■ DIRECTIONS FOR THIS TASK ■
Take the material below and output exactly the run of lines from the one containing "a second path." down to the one containing "12. Weighing. Index", with both included.

■ DATA SUPPLIED ■
########################################
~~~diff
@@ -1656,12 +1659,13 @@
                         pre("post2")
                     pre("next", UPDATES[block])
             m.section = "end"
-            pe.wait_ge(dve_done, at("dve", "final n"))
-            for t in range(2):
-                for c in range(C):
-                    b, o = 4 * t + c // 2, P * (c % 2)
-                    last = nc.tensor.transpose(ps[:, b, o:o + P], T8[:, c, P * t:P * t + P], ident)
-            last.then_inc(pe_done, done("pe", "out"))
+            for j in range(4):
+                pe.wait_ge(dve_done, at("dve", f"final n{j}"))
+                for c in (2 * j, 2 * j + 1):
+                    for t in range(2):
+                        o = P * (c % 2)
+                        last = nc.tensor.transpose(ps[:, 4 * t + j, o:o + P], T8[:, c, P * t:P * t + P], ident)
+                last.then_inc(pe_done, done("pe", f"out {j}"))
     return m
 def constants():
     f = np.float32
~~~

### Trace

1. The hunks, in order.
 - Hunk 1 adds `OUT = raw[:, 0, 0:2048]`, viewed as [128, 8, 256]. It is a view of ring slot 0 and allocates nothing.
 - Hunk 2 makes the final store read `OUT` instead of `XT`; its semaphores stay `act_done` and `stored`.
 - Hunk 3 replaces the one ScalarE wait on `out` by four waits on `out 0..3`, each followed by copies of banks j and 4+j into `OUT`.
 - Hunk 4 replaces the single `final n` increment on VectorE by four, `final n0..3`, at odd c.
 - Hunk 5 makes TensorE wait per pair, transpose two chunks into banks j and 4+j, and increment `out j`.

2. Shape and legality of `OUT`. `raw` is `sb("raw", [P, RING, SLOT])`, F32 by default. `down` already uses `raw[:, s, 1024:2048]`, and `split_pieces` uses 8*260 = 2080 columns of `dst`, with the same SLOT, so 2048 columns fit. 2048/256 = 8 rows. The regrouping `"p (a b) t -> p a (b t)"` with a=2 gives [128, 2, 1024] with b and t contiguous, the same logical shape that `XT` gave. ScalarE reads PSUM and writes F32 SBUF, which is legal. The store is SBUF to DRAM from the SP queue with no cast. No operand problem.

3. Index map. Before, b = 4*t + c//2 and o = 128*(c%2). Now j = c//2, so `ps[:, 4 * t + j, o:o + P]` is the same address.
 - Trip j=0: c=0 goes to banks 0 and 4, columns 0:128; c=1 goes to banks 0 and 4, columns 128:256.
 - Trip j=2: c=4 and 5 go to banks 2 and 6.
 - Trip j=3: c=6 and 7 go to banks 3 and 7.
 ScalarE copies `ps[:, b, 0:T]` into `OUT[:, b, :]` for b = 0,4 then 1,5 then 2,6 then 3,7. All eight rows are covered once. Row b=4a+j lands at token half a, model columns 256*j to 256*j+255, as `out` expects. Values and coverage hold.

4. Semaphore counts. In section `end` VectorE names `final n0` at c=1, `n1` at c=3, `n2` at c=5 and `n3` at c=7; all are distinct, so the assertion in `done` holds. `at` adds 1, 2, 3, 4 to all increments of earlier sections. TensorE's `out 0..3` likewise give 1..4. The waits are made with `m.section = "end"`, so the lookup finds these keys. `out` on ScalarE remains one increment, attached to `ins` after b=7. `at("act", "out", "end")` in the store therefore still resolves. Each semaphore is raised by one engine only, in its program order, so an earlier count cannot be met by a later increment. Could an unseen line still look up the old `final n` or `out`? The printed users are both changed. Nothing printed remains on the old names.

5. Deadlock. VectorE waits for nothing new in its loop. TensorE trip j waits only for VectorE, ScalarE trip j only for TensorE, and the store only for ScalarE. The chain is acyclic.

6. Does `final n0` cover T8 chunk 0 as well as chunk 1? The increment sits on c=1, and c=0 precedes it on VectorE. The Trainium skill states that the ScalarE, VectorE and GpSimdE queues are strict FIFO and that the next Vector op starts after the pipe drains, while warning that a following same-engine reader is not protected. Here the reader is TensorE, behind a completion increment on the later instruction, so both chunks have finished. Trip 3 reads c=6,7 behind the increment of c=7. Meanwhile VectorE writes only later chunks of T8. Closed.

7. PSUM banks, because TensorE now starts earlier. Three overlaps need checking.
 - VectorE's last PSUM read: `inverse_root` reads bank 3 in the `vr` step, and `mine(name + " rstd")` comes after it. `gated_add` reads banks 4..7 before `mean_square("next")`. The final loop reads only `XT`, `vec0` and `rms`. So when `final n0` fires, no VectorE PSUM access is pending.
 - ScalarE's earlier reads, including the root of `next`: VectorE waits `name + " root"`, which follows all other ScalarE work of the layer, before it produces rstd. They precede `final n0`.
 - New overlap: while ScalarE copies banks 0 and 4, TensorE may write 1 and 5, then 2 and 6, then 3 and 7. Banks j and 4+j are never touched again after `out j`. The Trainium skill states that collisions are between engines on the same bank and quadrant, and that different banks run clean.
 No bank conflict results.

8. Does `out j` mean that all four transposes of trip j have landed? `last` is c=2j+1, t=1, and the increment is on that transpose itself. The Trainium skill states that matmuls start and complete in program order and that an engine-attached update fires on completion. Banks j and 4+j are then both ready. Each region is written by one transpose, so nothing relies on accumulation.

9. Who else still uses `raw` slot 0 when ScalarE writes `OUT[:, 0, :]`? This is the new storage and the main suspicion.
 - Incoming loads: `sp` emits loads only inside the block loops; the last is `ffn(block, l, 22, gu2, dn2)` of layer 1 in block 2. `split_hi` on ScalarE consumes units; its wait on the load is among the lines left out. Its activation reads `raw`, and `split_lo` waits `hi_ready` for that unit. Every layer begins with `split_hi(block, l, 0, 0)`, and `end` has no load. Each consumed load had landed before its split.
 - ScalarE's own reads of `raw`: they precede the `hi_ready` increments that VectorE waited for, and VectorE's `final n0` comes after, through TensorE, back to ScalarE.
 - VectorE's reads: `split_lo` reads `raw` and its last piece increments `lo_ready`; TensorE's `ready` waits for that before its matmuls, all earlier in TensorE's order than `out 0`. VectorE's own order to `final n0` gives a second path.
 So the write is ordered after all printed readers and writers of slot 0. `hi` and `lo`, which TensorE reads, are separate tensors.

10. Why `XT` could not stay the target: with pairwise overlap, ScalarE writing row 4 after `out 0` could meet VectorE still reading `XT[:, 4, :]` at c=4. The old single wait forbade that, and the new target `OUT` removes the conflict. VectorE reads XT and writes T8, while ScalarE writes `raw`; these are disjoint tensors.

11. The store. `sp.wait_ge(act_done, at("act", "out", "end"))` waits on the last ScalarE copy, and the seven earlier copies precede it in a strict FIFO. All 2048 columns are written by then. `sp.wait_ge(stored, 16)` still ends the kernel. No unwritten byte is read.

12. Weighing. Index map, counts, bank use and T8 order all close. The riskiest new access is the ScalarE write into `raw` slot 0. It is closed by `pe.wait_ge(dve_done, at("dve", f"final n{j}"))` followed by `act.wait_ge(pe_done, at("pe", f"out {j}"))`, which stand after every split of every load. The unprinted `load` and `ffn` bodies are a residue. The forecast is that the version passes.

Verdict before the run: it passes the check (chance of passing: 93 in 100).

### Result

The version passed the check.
########################################
■ TASK RESULT ■
 - VectorE's reads: `split_lo` reads `raw` and its last piece increments `lo_ready`; TensorE's `ready` waits for that before its matmuls, all earlier in TensorE's order than `out 0`. VectorE's own order to `final n0` gives a second path.
 So the write is ordered after all printed readers and writers of slot 0. `hi` and `lo`, which TensorE reads, are separate tensors.

10. Why `XT` could not stay the target: with pairwise overlap, ScalarE writing row 4 after `out 0` could meet VectorE still reading `XT[:, 4, :]` at c=4. The old single wait forbade that, and the new target `OUT` removes the conflict. VectorE reads XT and writes T8, while ScalarE writes `raw`; these are disjoint tensors.

11. The store. `sp.wait_ge(act_done, at("act", "out", "end"))` waits on the last ScalarE copy, and the seven earlier copies precede it in a strict FIFO. All 2048 columns are written by then. `sp.wait_ge(stored, 16)` still ends the kernel. No unwritten byte is read.

12. Weighing. Index map, counts, bank use and T8 order all close. The riskiest new access is the ScalarE write into `raw` slot 0. It is closed by `pe.wait_ge(dve_done, at("dve", f"final n{j}"))` followed by `act.wait_ge(pe_done, at("pe", f"out {j}"))`, which stand after every split of every load. The unprinted `load` and `ffn` bodies are a residue. The forecast is that the version passes.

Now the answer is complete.